** Opening Dataset excerpts block **

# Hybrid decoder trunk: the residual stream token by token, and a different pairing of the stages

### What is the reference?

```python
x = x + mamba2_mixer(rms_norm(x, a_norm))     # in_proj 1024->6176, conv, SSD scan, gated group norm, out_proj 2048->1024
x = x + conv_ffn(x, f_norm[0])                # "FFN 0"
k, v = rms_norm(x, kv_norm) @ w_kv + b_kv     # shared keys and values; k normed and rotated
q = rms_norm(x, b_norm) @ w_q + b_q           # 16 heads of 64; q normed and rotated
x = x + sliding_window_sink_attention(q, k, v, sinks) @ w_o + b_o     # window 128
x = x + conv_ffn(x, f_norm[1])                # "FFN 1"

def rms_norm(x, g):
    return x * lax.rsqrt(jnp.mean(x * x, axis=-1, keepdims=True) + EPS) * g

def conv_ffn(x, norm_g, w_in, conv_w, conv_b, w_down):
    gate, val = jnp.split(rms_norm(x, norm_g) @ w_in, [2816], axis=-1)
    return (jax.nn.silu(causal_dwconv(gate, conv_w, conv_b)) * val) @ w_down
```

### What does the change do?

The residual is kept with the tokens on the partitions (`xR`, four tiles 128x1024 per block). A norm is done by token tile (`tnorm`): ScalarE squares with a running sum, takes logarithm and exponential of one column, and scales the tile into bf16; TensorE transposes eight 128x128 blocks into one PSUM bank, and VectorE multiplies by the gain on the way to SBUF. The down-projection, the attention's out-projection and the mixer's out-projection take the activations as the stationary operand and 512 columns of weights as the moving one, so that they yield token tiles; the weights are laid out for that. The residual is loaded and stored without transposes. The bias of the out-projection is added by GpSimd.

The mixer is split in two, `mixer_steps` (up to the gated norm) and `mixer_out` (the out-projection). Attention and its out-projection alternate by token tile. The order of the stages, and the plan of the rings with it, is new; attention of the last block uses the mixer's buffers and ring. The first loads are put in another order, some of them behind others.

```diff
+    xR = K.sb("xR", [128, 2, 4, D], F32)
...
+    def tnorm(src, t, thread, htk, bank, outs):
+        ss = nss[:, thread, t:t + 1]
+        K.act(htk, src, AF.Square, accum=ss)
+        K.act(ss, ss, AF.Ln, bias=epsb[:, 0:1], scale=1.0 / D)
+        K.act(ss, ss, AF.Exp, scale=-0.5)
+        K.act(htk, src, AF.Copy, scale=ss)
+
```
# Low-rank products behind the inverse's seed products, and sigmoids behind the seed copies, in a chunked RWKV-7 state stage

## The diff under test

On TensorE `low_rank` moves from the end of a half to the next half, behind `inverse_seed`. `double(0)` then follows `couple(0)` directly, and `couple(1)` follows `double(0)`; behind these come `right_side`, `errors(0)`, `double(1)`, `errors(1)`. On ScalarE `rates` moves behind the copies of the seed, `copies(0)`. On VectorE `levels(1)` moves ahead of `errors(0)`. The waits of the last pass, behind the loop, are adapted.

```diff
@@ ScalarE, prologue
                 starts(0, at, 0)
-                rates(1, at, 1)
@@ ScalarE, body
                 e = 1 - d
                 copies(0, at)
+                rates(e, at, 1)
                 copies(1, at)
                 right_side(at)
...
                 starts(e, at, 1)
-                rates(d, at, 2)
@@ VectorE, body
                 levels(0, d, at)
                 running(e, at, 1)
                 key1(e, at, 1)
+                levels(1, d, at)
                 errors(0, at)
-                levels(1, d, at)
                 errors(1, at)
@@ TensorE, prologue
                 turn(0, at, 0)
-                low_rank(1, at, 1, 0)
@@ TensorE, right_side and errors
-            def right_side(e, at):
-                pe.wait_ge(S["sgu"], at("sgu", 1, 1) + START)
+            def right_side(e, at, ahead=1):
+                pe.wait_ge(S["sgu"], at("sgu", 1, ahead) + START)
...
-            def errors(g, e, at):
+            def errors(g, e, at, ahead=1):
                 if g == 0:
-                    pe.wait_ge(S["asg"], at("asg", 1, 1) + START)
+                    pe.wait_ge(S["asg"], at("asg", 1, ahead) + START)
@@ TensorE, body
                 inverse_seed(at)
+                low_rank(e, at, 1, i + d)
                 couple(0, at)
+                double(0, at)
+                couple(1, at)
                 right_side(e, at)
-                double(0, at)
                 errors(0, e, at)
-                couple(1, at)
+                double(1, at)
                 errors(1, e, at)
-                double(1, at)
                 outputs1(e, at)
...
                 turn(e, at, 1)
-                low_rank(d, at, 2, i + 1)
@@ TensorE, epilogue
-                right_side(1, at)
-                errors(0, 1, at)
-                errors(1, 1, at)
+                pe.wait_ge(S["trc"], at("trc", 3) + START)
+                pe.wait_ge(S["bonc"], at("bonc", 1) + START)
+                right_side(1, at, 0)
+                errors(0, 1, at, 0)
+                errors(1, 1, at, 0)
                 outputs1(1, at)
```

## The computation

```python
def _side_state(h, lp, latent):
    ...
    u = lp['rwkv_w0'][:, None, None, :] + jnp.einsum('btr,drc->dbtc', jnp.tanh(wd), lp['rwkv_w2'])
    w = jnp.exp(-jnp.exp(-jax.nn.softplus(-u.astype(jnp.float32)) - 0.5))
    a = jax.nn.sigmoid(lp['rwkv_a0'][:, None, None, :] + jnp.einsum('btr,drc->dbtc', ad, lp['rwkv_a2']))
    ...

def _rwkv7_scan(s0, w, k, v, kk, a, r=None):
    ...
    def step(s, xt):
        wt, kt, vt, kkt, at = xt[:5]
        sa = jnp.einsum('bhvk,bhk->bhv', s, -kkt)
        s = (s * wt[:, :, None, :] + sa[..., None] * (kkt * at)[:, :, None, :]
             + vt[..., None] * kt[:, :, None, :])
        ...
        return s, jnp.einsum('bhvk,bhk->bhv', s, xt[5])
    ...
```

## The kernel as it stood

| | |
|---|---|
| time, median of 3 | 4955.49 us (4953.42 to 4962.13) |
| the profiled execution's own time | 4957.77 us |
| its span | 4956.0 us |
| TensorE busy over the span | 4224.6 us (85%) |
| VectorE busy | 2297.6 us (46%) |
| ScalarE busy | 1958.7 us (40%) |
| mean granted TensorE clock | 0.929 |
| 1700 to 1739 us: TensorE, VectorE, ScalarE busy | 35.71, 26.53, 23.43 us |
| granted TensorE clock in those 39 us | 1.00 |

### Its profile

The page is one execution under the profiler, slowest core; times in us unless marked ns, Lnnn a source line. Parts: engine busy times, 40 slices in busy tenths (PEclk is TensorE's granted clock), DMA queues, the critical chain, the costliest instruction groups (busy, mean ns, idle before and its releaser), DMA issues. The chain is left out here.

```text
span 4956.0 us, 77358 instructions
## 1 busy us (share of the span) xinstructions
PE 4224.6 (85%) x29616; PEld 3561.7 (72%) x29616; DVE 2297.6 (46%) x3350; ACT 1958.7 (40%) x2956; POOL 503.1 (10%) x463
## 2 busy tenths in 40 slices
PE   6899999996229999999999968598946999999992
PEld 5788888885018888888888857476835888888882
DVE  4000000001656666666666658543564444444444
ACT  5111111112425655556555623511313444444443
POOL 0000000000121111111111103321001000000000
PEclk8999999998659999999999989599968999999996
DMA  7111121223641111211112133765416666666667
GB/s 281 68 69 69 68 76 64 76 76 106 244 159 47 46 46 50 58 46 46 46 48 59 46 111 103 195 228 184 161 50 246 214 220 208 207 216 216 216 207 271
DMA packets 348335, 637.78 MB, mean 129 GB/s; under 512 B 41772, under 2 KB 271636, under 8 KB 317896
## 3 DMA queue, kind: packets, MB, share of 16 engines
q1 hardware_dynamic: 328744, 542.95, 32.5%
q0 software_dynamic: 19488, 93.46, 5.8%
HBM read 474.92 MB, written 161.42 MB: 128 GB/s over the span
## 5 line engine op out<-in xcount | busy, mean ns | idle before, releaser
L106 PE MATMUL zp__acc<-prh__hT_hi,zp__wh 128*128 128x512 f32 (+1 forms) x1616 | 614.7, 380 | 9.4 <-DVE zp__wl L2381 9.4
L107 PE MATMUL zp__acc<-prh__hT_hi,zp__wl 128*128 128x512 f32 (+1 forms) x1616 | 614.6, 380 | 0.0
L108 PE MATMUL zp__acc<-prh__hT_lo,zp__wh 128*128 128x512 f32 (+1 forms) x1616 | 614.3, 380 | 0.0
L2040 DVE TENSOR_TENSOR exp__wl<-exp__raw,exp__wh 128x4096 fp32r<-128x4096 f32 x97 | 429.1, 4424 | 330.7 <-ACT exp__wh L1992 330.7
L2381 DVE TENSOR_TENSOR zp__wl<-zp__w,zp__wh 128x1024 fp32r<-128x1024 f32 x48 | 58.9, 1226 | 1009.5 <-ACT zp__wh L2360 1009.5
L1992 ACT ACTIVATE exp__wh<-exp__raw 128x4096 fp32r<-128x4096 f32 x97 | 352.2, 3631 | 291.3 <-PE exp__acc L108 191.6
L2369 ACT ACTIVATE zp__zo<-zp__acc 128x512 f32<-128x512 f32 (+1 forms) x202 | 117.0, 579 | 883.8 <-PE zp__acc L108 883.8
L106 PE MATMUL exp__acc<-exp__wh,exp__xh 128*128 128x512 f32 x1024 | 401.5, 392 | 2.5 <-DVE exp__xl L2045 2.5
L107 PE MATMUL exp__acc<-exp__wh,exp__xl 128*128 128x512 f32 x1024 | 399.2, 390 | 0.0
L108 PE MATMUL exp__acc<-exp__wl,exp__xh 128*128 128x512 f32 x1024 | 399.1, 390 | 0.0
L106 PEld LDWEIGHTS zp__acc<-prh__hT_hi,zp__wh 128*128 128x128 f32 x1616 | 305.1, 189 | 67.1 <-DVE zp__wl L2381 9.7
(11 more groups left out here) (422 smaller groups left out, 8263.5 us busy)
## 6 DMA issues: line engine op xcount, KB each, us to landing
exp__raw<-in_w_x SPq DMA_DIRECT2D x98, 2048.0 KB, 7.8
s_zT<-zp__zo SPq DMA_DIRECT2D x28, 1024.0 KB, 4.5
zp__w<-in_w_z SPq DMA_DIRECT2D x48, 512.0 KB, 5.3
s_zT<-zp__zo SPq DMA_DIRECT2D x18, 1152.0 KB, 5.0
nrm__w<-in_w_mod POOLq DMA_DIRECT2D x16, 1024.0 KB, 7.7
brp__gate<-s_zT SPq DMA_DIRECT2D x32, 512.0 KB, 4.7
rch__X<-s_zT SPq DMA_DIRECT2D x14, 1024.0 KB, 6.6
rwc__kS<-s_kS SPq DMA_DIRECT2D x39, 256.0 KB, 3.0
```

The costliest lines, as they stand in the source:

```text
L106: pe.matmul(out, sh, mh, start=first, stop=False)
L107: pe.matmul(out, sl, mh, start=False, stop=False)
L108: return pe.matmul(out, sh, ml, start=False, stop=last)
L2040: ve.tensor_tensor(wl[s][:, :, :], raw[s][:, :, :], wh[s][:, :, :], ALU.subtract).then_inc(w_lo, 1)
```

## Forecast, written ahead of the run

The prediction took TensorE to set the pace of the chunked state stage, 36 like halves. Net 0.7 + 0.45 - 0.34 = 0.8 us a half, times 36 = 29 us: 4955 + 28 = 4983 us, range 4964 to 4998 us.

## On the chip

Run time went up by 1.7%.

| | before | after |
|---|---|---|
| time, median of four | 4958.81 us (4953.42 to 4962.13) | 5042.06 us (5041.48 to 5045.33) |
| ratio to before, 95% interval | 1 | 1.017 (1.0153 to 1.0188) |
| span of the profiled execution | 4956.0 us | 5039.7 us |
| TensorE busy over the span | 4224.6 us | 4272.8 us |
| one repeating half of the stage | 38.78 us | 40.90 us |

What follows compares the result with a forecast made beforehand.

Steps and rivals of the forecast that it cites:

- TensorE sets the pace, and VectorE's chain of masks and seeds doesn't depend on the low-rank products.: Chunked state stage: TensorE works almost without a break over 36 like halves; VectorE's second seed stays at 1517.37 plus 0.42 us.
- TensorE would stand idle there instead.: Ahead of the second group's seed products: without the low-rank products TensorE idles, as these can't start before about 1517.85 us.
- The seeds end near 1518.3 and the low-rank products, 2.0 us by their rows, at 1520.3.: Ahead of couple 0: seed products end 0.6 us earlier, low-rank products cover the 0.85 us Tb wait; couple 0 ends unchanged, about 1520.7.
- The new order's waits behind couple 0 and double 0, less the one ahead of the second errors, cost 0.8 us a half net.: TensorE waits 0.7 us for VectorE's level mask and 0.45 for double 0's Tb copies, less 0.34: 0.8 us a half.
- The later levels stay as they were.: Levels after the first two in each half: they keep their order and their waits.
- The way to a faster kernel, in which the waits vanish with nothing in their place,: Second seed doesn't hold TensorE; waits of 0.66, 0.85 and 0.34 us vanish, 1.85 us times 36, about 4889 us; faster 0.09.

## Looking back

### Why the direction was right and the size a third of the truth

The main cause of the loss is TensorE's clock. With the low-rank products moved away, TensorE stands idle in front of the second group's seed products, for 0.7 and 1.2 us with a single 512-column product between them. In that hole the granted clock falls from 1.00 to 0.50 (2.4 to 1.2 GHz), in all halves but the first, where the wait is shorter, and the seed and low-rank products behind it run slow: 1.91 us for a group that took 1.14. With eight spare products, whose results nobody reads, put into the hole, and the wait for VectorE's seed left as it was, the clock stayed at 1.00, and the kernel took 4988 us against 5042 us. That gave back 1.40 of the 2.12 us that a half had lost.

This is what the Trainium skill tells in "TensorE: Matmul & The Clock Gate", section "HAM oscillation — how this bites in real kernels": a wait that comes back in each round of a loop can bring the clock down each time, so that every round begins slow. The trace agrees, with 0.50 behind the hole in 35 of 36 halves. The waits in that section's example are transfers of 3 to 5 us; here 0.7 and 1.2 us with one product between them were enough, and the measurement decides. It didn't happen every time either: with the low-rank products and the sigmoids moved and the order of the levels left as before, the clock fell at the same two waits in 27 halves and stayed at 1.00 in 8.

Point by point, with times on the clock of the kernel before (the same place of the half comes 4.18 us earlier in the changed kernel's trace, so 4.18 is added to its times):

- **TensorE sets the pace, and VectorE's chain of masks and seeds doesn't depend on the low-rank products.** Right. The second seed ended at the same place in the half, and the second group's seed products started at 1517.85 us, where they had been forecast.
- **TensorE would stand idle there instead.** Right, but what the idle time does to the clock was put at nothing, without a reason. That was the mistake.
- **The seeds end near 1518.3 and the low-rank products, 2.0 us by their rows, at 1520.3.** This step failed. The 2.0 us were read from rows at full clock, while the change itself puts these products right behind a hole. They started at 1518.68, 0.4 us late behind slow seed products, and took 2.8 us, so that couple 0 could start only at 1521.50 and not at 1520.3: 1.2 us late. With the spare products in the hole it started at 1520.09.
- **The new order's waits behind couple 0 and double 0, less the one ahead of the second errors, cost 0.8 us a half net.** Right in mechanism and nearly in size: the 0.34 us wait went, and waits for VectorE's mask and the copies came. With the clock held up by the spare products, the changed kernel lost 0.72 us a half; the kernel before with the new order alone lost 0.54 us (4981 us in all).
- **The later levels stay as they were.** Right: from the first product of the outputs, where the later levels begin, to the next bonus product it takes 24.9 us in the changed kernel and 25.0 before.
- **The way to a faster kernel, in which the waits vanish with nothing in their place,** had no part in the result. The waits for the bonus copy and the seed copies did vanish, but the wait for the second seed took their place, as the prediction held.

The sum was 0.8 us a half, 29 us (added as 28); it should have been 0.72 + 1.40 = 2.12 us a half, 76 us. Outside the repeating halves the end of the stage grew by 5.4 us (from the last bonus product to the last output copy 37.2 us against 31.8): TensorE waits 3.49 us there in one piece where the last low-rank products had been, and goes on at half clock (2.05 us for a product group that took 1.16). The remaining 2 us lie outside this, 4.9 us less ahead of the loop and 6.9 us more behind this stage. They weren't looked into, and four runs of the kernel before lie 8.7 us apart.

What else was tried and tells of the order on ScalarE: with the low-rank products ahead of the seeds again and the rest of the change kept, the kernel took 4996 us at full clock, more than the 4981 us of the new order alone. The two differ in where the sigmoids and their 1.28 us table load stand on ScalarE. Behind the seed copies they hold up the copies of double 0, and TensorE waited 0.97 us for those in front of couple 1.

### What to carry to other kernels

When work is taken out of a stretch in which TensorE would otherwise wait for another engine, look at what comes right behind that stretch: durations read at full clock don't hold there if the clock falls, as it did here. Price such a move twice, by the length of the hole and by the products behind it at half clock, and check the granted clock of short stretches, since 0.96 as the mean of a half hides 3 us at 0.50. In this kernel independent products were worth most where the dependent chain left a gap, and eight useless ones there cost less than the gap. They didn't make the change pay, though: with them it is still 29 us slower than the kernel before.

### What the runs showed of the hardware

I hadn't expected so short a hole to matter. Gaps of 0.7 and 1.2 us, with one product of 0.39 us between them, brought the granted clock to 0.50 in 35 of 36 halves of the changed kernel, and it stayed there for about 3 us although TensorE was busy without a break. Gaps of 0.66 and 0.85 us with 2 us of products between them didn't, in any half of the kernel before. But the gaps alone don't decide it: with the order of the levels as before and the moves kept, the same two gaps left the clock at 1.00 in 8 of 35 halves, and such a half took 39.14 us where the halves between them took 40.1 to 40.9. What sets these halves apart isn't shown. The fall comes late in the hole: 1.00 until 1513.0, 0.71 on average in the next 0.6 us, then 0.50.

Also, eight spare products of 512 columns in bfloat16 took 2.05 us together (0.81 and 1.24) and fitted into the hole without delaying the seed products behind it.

** Closing Dataset excerpts block **

* Work instructions: Wherever the string "earlier" appears in the listing above, show the whole line.

* Answer space:
- The seeds end near 1518.3 and the low-rank products, 2.0 us by their rows, at 1520.3.: Ahead of couple 0: seed products end 0.6 us earlier, low-rank products cover the 0.85 us Tb wait; couple 0 ends unchanged, about 1520.7.
Point by point, with times on the clock of the kernel before (the same place of the half comes 4.18 us earlier in the changed kernel's trace, so 4.18 is added to its times):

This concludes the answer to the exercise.